Exercise objective: Please give the count of lines in the listing underneath that hold "work", leaving out everything else.

Dataset records:
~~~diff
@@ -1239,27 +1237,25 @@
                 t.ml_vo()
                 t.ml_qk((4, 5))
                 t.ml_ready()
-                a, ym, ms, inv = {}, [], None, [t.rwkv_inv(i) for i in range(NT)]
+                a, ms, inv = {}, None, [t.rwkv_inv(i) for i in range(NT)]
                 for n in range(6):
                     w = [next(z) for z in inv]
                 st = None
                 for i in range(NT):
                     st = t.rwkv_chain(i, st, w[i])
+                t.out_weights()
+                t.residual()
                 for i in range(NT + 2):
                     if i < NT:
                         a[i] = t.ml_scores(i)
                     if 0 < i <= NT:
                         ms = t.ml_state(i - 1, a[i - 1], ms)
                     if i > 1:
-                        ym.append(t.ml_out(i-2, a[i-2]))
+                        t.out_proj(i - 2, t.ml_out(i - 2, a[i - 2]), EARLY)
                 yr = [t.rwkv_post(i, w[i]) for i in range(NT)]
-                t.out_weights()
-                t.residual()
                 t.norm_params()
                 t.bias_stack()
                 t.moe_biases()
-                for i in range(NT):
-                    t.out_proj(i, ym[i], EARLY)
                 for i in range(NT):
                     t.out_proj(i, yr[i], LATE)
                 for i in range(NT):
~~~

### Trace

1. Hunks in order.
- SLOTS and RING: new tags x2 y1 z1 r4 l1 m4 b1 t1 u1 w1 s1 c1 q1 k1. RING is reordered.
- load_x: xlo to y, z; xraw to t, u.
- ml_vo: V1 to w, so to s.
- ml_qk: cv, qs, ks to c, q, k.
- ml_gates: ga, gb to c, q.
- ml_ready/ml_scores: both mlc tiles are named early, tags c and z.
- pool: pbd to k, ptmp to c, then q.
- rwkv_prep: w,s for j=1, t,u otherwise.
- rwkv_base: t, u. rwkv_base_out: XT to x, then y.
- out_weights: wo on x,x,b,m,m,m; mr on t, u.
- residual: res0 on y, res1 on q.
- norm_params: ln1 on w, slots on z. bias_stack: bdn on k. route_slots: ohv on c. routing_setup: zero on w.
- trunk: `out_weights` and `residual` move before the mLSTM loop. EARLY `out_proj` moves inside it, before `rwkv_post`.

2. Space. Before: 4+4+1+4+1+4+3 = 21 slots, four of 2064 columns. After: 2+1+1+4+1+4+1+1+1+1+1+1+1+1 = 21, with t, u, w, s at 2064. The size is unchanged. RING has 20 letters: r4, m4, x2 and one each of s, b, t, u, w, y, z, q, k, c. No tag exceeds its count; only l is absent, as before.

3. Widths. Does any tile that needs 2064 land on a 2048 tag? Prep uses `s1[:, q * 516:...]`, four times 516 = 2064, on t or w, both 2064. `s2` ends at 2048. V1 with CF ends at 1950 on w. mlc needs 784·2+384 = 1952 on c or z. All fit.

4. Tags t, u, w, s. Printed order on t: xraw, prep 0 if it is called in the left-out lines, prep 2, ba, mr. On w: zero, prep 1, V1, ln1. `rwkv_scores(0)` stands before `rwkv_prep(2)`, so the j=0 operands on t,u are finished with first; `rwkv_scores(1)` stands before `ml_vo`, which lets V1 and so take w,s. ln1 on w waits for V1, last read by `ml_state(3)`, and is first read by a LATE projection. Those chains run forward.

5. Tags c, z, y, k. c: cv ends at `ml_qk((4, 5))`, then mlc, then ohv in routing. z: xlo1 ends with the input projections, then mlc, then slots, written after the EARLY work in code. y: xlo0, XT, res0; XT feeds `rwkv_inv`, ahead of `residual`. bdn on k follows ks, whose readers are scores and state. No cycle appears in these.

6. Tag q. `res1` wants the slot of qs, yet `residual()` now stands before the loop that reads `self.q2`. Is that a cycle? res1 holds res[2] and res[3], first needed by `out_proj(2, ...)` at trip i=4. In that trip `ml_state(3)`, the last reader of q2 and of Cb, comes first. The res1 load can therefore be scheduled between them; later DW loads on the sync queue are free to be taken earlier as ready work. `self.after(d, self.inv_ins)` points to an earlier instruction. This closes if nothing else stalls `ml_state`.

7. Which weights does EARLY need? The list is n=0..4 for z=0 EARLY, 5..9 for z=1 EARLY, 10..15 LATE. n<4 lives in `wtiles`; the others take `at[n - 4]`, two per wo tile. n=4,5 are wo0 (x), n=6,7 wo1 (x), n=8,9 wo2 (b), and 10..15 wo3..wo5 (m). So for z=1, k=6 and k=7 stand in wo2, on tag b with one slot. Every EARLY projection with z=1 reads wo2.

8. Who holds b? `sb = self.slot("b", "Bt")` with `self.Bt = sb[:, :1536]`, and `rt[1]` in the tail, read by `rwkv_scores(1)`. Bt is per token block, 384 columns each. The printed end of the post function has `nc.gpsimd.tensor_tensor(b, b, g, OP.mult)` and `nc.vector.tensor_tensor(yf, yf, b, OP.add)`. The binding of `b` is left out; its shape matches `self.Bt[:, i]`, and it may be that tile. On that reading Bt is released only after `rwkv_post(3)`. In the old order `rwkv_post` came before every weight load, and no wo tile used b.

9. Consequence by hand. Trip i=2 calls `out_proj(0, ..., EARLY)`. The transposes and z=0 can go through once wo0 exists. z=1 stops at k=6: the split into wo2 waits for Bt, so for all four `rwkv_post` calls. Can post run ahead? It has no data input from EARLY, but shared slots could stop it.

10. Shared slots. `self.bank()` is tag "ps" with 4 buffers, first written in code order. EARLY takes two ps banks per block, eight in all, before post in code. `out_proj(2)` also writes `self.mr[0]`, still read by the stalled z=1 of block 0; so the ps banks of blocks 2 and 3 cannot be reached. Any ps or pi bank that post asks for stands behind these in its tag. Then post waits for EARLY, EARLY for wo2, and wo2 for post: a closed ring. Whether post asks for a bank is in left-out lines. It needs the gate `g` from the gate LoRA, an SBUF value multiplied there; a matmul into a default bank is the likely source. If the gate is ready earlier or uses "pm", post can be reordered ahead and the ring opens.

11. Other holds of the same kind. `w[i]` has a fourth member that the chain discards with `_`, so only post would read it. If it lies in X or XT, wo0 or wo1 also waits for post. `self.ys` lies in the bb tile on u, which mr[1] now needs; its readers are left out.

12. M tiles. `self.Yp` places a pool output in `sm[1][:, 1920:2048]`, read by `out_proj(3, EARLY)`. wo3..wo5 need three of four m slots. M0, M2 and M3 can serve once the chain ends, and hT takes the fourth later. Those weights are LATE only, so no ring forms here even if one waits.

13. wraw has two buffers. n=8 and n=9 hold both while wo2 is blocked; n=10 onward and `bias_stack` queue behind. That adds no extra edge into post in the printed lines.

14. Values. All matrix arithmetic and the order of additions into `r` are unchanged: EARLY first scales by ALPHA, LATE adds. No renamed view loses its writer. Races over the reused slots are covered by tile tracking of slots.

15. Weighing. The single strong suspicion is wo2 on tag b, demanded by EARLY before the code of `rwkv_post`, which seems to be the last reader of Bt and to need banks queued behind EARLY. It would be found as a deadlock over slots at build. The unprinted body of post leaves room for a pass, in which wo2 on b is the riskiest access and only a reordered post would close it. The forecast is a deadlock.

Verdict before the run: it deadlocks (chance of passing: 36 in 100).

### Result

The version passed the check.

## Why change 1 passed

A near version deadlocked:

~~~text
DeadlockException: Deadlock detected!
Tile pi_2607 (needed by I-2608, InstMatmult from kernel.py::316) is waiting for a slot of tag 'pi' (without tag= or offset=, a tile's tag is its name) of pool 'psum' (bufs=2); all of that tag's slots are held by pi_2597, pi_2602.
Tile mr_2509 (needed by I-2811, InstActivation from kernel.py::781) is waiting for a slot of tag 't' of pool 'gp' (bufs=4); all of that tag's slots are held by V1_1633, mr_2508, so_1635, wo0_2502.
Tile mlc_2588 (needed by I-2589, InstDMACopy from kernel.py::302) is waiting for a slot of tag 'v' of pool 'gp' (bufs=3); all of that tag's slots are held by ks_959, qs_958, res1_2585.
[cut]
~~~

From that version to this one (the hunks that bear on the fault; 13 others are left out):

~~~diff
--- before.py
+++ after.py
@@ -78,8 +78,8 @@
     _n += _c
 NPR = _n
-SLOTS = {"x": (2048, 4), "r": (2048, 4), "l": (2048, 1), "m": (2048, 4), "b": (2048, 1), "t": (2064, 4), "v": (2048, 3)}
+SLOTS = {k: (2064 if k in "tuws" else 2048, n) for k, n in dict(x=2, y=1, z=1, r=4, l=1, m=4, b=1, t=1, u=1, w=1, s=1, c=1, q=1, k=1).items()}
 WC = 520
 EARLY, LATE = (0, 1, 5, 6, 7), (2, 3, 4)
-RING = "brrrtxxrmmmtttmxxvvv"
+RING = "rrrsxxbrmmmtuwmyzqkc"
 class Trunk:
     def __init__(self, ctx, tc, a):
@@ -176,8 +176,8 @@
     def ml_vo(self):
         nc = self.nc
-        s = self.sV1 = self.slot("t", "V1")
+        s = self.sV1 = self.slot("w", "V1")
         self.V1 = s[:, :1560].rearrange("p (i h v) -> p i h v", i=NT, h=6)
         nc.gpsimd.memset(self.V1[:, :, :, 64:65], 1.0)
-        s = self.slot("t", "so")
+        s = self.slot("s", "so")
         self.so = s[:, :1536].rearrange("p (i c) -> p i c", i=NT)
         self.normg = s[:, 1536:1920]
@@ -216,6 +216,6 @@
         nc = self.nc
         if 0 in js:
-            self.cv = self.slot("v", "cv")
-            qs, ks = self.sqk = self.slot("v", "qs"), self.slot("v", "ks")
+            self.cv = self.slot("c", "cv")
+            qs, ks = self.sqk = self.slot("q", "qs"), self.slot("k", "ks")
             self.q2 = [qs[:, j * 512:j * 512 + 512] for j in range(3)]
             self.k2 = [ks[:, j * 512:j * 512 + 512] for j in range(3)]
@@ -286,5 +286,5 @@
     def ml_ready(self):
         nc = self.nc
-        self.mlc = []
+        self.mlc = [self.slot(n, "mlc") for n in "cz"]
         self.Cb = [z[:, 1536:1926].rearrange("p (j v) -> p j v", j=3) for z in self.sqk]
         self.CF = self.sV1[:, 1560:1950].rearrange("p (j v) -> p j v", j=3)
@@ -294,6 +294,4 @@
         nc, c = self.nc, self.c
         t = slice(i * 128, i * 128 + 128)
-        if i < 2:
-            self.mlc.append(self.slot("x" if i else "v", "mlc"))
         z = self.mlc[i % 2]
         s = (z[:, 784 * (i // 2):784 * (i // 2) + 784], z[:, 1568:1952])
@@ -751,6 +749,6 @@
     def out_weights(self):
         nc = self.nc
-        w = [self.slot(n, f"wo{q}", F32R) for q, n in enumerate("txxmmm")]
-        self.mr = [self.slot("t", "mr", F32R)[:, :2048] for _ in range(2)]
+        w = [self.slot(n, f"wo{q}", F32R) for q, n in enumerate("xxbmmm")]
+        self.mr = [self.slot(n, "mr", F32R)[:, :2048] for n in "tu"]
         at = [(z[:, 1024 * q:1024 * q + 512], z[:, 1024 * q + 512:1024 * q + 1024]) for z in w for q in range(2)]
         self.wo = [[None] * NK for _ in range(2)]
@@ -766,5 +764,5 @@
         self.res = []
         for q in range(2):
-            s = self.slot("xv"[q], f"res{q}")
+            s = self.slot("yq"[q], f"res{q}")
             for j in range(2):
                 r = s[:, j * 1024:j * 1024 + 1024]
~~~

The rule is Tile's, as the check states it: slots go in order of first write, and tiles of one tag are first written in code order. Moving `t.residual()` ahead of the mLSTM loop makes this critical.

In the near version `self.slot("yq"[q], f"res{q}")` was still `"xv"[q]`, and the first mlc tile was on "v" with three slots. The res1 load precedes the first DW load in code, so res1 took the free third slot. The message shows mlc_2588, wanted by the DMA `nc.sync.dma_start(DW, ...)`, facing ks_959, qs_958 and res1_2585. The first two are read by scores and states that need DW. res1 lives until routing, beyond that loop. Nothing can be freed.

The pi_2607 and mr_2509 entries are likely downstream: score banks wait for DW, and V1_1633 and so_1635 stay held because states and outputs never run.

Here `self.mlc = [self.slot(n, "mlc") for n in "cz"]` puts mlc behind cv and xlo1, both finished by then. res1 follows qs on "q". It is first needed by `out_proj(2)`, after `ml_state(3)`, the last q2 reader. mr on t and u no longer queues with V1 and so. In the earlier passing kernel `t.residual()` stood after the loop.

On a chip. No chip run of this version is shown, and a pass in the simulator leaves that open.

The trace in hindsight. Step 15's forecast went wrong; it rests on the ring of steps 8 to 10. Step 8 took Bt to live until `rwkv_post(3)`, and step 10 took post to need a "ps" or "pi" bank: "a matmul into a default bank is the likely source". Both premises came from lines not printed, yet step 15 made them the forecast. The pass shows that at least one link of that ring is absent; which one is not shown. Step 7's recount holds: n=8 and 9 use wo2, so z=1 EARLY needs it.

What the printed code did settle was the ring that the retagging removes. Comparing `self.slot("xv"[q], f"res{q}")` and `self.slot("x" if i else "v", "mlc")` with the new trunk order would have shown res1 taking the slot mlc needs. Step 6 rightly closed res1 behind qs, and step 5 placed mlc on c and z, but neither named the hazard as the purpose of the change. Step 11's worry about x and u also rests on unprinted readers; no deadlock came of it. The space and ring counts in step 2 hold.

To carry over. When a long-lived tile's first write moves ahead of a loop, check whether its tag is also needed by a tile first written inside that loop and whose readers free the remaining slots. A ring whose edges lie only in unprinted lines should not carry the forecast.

Result for this exercise: 2